/---

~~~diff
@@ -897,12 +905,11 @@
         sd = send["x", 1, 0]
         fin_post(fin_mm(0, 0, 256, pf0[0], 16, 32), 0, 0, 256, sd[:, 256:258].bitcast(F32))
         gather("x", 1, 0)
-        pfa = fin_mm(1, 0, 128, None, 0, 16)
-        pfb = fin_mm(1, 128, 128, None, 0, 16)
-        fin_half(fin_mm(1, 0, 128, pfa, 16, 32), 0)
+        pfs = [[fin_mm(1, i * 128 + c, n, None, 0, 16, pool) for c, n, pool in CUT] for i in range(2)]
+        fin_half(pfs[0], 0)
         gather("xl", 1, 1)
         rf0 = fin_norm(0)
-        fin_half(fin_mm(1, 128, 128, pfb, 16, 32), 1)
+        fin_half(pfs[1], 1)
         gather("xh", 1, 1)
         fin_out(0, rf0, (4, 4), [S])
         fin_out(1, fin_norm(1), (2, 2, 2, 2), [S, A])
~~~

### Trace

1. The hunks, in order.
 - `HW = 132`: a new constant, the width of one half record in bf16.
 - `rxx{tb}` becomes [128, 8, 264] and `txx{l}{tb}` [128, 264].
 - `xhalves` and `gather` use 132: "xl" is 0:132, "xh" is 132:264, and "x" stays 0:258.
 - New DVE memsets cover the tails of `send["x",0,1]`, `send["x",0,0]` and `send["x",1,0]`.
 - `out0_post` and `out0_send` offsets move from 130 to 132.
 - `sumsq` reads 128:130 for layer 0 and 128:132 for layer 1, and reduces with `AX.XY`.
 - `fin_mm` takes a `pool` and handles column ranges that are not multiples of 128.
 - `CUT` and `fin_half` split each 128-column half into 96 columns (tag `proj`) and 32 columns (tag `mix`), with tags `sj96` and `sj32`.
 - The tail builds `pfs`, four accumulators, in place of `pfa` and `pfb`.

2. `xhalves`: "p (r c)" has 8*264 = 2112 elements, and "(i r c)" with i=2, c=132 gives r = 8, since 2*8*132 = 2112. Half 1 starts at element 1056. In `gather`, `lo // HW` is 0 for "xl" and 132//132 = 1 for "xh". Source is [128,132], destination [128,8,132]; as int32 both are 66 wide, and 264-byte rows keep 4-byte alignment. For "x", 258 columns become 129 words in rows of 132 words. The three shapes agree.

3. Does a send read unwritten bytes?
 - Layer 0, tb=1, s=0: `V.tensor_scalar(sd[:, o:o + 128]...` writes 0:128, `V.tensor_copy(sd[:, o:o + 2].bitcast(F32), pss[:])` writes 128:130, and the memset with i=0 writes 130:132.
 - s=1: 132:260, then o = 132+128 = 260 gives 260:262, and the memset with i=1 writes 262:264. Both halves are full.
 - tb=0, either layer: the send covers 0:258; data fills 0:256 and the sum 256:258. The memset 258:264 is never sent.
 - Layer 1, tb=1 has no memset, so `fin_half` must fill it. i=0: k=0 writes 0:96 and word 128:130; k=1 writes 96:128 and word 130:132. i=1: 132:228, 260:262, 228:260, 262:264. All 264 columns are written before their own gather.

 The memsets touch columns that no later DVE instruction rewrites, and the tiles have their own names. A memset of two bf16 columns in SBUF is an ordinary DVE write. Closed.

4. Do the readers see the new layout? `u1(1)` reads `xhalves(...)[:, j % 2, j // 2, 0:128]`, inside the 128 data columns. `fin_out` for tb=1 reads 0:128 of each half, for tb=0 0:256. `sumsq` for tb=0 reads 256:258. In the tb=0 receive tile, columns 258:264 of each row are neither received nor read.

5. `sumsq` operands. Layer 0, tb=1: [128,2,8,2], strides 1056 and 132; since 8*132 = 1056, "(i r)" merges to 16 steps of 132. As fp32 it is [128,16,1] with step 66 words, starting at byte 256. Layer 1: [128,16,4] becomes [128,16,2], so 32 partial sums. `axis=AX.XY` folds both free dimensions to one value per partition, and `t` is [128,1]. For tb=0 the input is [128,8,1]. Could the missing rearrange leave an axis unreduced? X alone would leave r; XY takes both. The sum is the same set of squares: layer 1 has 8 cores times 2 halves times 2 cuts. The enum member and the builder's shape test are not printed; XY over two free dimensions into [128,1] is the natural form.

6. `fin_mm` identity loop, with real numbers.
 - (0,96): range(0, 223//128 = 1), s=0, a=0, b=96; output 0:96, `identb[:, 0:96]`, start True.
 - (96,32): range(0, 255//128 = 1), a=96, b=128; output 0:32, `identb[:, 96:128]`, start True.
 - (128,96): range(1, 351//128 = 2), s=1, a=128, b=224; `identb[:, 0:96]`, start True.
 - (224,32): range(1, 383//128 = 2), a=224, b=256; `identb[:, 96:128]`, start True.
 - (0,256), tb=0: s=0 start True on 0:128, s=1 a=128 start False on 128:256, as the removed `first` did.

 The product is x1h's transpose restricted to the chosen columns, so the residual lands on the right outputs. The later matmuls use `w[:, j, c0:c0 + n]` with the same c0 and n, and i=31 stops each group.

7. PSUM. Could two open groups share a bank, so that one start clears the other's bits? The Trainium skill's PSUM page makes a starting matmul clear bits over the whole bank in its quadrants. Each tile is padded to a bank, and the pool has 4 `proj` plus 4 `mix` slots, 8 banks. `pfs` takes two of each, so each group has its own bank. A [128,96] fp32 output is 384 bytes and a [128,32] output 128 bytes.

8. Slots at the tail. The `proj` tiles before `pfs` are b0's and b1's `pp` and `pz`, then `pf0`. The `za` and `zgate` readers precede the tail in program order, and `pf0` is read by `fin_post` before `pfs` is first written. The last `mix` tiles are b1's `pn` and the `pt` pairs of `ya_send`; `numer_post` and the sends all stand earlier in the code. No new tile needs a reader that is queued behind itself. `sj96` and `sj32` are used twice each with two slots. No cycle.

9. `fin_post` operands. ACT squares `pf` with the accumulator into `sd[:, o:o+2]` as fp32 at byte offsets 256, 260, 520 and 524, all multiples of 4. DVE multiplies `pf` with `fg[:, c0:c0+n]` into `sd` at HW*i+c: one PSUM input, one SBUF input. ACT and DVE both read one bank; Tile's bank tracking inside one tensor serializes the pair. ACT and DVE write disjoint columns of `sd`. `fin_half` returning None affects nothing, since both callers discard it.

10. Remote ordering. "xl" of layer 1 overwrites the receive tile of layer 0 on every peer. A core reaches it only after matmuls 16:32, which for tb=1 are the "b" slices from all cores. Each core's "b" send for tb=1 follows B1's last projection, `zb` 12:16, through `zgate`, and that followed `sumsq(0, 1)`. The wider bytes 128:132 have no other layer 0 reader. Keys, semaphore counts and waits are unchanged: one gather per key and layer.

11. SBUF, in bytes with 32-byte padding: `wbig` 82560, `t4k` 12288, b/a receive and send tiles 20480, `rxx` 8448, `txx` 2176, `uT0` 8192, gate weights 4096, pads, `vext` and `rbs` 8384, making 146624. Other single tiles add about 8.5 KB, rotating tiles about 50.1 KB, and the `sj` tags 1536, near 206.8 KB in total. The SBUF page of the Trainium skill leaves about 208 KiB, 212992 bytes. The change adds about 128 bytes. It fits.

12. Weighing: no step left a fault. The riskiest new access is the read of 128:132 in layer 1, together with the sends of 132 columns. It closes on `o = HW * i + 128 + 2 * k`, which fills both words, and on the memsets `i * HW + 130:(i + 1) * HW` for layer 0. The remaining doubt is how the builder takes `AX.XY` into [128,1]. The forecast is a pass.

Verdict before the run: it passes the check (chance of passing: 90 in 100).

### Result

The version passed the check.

\---

- _Task statement_: All records shown above are to be given again verbatim.

- _Task output_:
~~~diff
@@ -897,12 +905,11 @@
         sd = send["x", 1, 0]
         fin_post(fin_mm(0, 0, 256, pf0[0], 16, 32), 0, 0, 256, sd[:, 256:258].bitcast(F32))
         gather("x", 1, 0)
-        pfa = fin_mm(1, 0, 128, None, 0, 16)
-        pfb = fin_mm(1, 128, 128, None, 0, 16)
-        fin_half(fin_mm(1, 0, 128, pfa, 16, 32), 0)
+        pfs = [[fin_mm(1, i * 128 + c, n, None, 0, 16, pool) for c, n, pool in CUT] for i in range(2)]
+        fin_half(pfs[0], 0)
         gather("xl", 1, 1)
         rf0 = fin_norm(0)
-        fin_half(fin_mm(1, 128, 128, pfb, 16, 32), 1)
+        fin_half(pfs[1], 1)
         gather("xh", 1, 1)
         fin_out(0, rf0, (4, 4), [S])
         fin_out(1, fin_norm(1), (2, 2, 2, 2), [S, A])
~~~

### Trace

1. The hunks, in order.
 - `HW = 132`: a new constant, the width of one half record in bf16.
 - `rxx{tb}` becomes [128, 8, 264] and `txx{l}{tb}` [128, 264].
 - `xhalves` and `gather` use 132: "xl" is 0:132, "xh" is 132:264, and "x" stays 0:258.
 - New DVE memsets cover the tails of `send["x",0,1]`, `send["x",0,0]` and `send["x",1,0]`.
 - `out0_post` and `out0_send` offsets move from 130 to 132.
 - `sumsq` reads 128:130 for layer 0 and 128:132 for layer 1, and reduces with `AX.XY`.
 - `fin_mm` takes a `pool` and handles column ranges that are not multiples of 128.
 - `CUT` and `fin_half` split each 128-column half into 96 columns (tag `proj`) and 32 columns (tag `mix`), with tags `sj96` and `sj32`.
 - The tail builds `pfs`, four accumulators, in place of `pfa` and `pfb`.

2. `xhalves`: "p (r c)" has 8*264 = 2112 elements, and "(i r c)" with i=2, c=132 gives r = 8, since 2*8*132 = 2112. Half 1 starts at element 1056. In `gather`, `lo // HW` is 0 for "xl" and 132//132 = 1 for "xh". Source is [128,132], destination [128,8,132]; as int32 both are 66 wide, and 264-byte rows keep 4-byte alignment. For "x", 258 columns become 129 words in rows of 132 words. The three shapes agree.

3. Does a send read unwritten bytes?
 - Layer 0, tb=1, s=0: `V.tensor_scalar(sd[:, o:o + 128]...` writes 0:128, `V.tensor_copy(sd[:, o:o + 2].bitcast(F32), pss[:])` writes 128:130, and the memset with i=0 writes 130:132.
 - s=1: 132:260, then o = 132+128 = 260 gives 260:262, and the memset with i=1 writes 262:264. Both halves are full.
 - tb=0, either layer: the send covers 0:258; data fills 0:256 and the sum 256:258. The memset 258:264 is never sent.
 - Layer 1, tb=1 has no memset, so `fin_half` must fill it. i=0: k=0 writes 0:96 and word 128:130; k=1 writes 96:128 and word 130:132. i=1: 132:228, 260:262, 228:260, 262:264. All 264 columns are written before their own gather.

 The memsets touch columns that no later DVE instruction rewrites, and the tiles have their own names. A memset of two bf16 columns in SBUF is an ordinary DVE write. Closed.

4. Do the readers see the new layout? `u1(1)` reads `xhalves(...)[:, j % 2, j // 2, 0:128]`, inside the 128 data columns. `fin_out` for tb=1 reads 0:128 of each half, for tb=0 0:256. `sumsq` for tb=0 reads 256:258. In the tb=0 receive tile, columns 258:264 of each row are neither received nor read.

5. `sumsq` operands. Layer 0, tb=1: [128,2,8,2], strides 1056 and 132; since 8*132 = 1056, "(i r)" merges to 16 steps of 132. As fp32 it is [128,16,1] with step 66 words, starting at byte 256. Layer 1: [128,16,4] becomes [128,16,2], so 32 partial sums. `axis=AX.XY` folds both free dimensions to one value per partition, and `t` is [128,1]. For tb=0 the input is [128,8,1]. Could the missing rearrange leave an axis unreduced? X alone would leave r; XY takes both. The sum is the same set of squares: layer 1 has 8 cores times 2 halves times 2 cuts. The enum member and the builder's shape test are not printed; XY over two free dimensions into [128,1] is the natural form.

6. `fin_mm` identity loop, with real numbers.
 - (0,96): range(0, 223//128 = 1), s=0, a=0, b=96; output 0:96, `identb[:, 0:96]`, start True.
 - (96,32): range(0, 255//128 = 1), a=96, b=128; output 0:32, `identb[:, 96:128]`, start True.
 - (128,96): range(1, 351//128 = 2), s=1, a=128, b=224; `identb[:, 0:96]`, start True.
 - (224,32): range(1, 383//128 = 2), a=224, b=256; `identb[:, 96:128]`, start True.
 - (0,256), tb=0: s=0 start True on 0:128, s=1 a=128 start False on 128:256, as the removed `first` did.

 The product is x1h's transpose restricted to the chosen columns, so the residual lands on the right outputs. The later matmuls use `w[:, j, c0:c0 + n]` with the same c0 and n, and i=31 stops each group.

7. PSUM. Could two open groups share a bank, so that one start clears the other's bits? The Trainium skill's PSUM page makes a starting matmul clear bits over the whole bank in its quadrants. Each tile is padded to a bank, and the pool has 4 `proj` plus 4 `mix` slots, 8 banks. `pfs` takes two of each, so each group has its own bank. A [128,96] fp32 output is 384 bytes and a [128,32] output 128 bytes.

8. Slots at the tail. The `proj` tiles before `pfs` are b0's and b1's `pp` and `pz`, then `pf0`. The `za` and `zgate` readers precede the tail in program order, and `pf0` is read by `fin_post` before `pfs` is first written. The last `mix` tiles are b1's `pn` and the `pt` pairs of `ya_send`; `numer_post` and the sends all stand earlier in the code. No new tile needs a reader that is queued behind itself. `sj96` and `sj32` are used twice each with two slots. No cycle.

9. `fin_post` operands. ACT squares `pf` with the accumulator into `sd[:, o:o+2]` as fp32 at byte offsets 256, 260, 520 and 524, all multiples of 4. DVE multiplies `pf` with `fg[:, c0:c0+n]` into `sd` at HW*i+c: one PSUM input, one SBUF input. ACT and DVE both read one bank; Tile's bank tracking inside one tensor serializes the pair. ACT and DVE write disjoint columns of `sd`. `fin_half` returning None affects nothing, since both callers discard it.

10. Remote ordering. "xl" of layer 1 overwrites the receive tile of layer 0 on every peer. A core reaches it only after matmuls 16:32, which for tb=1 are the "b" slices from all cores. Each core's "b" send for tb=1 follows B1's last projection, `zb` 12:16, through `zgate`, and that followed `sumsq(0, 1)`. The wider bytes 128:132 have no other layer 0 reader. Keys, semaphore counts and waits are unchanged: one gather per key and layer.

11. SBUF, in bytes with 32-byte padding: `wbig` 82560, `t4k` 12288, b/a receive and send tiles 20480, `rxx` 8448, `txx` 2176, `uT0` 8192, gate weights 4096, pads, `vext` and `rbs` 8384, making 146624. Other single tiles add about 8.5 KB, rotating tiles about 50.1 KB, and the `sj` tags 1536, near 206.8 KB in total. The SBUF page of the Trainium skill leaves about 208 KiB, 212992 bytes. The change adds about 128 bytes. It fits.

12. Weighing: no step left a fault. The riskiest new access is the read of 128:132 in layer 1, together with the sends of 132 columns. It closes on `o = HW * i + 128 + 2 * k`, which fills both words, and on the memsets `i * HW + 130:(i + 1) * HW` for layer 0. The remaining doubt is how the builder takes `AX.XY` into [128,1]. The forecast is a pass.

Verdict before the run: it passes the check (chance of passing: 90 in 100).

### Result

The version passed the check.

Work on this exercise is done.